─── Excerpted data ───

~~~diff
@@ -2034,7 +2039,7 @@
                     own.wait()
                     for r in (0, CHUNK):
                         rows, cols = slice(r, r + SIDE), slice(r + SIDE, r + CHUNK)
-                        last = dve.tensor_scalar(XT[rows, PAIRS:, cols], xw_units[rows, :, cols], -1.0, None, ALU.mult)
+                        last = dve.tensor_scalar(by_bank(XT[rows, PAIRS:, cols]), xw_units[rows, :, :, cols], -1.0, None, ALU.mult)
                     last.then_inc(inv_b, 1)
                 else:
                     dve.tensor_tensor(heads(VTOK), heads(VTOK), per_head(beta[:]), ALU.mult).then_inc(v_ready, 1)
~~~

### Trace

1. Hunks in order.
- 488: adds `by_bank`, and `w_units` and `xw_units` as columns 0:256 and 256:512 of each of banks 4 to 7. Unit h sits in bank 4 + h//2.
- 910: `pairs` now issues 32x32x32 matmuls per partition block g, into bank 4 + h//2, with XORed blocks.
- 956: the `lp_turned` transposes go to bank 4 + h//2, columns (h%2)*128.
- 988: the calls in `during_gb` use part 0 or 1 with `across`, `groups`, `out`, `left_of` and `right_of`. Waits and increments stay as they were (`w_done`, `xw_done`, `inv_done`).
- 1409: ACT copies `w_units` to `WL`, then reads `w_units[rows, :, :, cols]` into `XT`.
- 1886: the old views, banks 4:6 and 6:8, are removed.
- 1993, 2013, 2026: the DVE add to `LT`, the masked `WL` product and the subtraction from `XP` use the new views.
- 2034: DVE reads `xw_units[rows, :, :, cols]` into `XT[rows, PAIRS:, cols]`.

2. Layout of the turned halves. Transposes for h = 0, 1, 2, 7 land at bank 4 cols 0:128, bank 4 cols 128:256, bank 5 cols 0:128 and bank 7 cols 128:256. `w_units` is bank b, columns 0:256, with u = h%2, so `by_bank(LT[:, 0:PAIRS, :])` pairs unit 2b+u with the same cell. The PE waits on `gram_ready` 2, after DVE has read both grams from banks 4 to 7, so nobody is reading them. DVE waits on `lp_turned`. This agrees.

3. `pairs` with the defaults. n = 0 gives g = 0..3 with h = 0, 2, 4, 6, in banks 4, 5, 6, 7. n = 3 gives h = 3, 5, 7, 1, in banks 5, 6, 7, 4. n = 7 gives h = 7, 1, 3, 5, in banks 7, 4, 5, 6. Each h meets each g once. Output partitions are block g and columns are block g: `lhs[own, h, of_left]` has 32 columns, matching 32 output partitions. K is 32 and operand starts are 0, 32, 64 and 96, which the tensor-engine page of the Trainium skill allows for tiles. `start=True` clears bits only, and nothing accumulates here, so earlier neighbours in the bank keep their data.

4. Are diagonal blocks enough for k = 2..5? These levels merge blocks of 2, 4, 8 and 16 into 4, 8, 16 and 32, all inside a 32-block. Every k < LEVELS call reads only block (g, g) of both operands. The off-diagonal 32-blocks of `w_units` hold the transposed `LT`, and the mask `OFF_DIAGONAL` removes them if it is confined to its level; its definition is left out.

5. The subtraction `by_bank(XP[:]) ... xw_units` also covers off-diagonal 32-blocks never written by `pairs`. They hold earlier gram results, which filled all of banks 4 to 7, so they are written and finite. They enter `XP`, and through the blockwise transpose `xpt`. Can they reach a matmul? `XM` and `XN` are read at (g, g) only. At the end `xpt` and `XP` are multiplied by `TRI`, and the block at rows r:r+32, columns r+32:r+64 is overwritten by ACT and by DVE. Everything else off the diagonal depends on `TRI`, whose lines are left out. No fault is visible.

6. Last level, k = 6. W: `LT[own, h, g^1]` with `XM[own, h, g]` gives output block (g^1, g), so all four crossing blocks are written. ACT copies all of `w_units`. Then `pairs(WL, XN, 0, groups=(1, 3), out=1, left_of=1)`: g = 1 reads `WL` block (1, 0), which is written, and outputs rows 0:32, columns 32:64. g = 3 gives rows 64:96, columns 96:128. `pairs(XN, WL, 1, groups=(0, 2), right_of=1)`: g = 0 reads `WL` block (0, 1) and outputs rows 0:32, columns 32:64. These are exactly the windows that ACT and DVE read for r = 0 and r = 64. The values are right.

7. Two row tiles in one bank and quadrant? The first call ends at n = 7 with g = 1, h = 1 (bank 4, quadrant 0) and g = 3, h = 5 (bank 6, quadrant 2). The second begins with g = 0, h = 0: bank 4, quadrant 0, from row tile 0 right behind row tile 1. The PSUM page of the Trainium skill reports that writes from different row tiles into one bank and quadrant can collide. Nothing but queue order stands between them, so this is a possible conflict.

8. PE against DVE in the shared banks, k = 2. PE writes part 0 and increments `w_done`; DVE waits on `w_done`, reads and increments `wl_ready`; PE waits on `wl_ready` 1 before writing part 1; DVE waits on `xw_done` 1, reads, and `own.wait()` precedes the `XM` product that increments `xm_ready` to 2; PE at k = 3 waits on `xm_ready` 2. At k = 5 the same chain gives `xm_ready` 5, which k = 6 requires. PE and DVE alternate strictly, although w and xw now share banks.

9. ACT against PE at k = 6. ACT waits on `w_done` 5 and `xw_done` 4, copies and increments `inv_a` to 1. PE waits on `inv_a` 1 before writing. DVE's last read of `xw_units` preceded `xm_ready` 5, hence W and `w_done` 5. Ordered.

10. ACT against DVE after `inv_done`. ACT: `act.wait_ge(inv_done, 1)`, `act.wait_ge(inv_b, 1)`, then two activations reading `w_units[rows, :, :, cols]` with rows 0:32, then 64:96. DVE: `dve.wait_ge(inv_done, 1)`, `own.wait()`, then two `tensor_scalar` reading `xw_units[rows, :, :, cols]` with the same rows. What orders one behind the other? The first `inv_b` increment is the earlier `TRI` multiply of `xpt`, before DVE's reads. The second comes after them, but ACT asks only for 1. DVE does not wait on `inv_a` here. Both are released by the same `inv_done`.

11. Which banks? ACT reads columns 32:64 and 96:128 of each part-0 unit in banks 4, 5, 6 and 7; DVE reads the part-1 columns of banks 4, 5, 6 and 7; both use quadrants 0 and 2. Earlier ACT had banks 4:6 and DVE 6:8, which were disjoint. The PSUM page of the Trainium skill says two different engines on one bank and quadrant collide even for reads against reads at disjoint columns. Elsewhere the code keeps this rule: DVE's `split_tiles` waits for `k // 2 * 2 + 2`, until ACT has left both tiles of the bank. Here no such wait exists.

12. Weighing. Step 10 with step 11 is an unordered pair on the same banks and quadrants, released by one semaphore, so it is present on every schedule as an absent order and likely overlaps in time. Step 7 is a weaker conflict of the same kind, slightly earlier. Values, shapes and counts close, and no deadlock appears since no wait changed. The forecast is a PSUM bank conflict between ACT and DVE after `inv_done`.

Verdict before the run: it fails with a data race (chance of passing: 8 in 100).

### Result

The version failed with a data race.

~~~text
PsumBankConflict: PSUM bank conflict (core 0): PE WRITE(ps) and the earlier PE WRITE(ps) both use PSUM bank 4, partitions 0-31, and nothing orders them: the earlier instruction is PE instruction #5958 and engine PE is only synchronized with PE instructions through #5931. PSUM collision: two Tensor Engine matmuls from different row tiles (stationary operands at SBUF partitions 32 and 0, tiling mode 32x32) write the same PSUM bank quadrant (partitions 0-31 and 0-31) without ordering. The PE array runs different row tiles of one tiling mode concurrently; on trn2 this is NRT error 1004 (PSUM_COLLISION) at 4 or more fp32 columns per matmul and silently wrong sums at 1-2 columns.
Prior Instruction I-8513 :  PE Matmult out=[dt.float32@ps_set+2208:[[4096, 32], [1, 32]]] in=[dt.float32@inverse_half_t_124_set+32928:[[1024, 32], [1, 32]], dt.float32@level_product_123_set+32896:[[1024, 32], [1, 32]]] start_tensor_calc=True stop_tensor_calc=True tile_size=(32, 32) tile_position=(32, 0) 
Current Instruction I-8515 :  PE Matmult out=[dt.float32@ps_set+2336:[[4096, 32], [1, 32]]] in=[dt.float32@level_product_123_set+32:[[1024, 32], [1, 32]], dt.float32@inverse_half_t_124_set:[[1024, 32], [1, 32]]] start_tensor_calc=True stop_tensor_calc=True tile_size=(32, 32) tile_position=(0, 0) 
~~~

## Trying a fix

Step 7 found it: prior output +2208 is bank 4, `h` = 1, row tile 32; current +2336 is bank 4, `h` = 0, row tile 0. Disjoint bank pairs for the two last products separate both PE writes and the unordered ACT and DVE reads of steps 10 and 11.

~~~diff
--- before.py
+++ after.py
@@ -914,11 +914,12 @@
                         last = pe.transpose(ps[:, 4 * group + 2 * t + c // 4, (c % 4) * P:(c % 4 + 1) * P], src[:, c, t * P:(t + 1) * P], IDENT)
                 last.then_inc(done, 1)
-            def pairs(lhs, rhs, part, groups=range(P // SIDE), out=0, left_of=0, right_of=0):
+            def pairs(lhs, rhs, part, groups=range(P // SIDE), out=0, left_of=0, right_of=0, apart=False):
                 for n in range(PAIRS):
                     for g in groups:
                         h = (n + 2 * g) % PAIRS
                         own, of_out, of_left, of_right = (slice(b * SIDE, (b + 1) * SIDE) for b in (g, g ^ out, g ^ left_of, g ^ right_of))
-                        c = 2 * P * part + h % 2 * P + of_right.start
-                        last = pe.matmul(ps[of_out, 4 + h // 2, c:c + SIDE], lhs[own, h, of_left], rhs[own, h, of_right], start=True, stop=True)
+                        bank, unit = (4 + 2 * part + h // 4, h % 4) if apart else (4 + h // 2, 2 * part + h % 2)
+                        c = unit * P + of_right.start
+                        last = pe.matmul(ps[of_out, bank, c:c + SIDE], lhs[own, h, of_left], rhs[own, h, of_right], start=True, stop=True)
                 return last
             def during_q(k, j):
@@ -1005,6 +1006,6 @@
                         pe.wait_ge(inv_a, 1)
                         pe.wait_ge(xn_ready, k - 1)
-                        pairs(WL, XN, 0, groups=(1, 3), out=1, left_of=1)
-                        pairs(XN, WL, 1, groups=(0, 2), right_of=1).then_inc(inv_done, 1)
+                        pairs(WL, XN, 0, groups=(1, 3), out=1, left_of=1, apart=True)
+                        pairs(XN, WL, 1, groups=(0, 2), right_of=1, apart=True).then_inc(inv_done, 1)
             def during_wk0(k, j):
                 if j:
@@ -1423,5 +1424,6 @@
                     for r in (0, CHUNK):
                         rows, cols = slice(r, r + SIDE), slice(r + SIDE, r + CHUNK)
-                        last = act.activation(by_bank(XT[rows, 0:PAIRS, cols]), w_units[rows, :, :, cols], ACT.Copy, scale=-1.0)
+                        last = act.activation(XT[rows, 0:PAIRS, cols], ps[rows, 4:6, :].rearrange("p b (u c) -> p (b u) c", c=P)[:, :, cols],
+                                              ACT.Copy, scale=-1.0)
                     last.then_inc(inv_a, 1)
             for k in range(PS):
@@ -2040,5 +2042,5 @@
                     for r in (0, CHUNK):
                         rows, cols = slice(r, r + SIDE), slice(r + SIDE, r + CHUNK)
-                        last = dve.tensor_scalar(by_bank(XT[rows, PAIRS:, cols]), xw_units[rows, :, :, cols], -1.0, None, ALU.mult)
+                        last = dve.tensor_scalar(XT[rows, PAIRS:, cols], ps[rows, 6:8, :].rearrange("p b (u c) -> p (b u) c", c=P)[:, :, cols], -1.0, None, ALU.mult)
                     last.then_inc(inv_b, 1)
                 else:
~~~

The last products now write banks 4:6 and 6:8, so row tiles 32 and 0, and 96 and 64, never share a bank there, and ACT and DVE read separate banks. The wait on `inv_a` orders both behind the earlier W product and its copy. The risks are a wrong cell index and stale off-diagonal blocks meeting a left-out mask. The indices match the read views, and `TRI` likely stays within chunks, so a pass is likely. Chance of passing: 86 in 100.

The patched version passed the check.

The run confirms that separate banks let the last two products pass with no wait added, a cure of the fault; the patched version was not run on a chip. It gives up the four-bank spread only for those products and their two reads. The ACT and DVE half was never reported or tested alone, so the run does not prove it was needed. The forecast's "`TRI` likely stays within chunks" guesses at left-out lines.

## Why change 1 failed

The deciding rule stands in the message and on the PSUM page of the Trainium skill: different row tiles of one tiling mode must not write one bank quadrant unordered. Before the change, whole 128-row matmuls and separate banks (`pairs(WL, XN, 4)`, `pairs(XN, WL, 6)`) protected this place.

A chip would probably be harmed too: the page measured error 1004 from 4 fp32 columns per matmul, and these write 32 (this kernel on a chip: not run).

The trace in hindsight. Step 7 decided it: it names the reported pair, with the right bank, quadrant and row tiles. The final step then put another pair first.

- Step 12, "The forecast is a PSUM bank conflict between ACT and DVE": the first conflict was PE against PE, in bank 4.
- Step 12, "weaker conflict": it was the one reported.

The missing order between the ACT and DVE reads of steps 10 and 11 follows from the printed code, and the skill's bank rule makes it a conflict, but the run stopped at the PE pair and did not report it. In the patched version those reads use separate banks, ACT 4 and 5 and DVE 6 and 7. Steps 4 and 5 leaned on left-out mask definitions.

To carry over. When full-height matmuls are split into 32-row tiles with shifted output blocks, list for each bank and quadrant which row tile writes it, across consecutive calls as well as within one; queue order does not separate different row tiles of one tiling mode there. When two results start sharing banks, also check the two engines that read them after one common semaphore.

───

Task requirements | From the data above, output only the lines between the line containing "The version failed with a data race." and the line containing "Current Instruction I-8515", inclusive, exactly as written.

Expected output |
The version failed with a data race.

~~~text
PsumBankConflict: PSUM bank conflict (core 0): PE WRITE(ps) and the earlier PE WRITE(ps) both use PSUM bank 4, partitions 0-31, and nothing orders them: the earlier instruction is PE instruction #5958 and engine PE is only synchronized with PE instructions through #5931. PSUM collision: two Tensor Engine matmuls from different row tiles (stationary operands at SBUF partitions 32 and 0, tiling mode 32x32) write the same PSUM bank quadrant (partitions 0-31 and 0-31) without ordering. The PE array runs different row tiles of one tiling mode concurrently; on trn2 this is NRT error 1004 (PSUM_COLLISION) at 4 or more fp32 columns per matmul and silently wrong sums at 1-2 columns.
Prior Instruction I-8513 :  PE Matmult out=[dt.float32@ps_set+2208:[[4096, 32], [1, 32]]] in=[dt.float32@inverse_half_t_124_set+32928:[[1024, 32], [1, 32]], dt.float32@level_product_123_set+32896:[[1024, 32], [1, 32]]] start_tensor_calc=True stop_tensor_calc=True tile_size=(32, 32) tile_position=(32, 0) 
Current Instruction I-8515 :  PE Matmult out=[dt.float32@ps_set+2336:[[4096, 32], [1, 32]]] in=[dt.float32@level_product_123_set+32:[[1024, 32], [1, 32]], dt.float32@inverse_half_t_124_set:[[1024, 32], [1, 32]]] start_tensor_calc=True stop_tensor_calc=True tile_size=(32, 32) tile_position=(0, 0) 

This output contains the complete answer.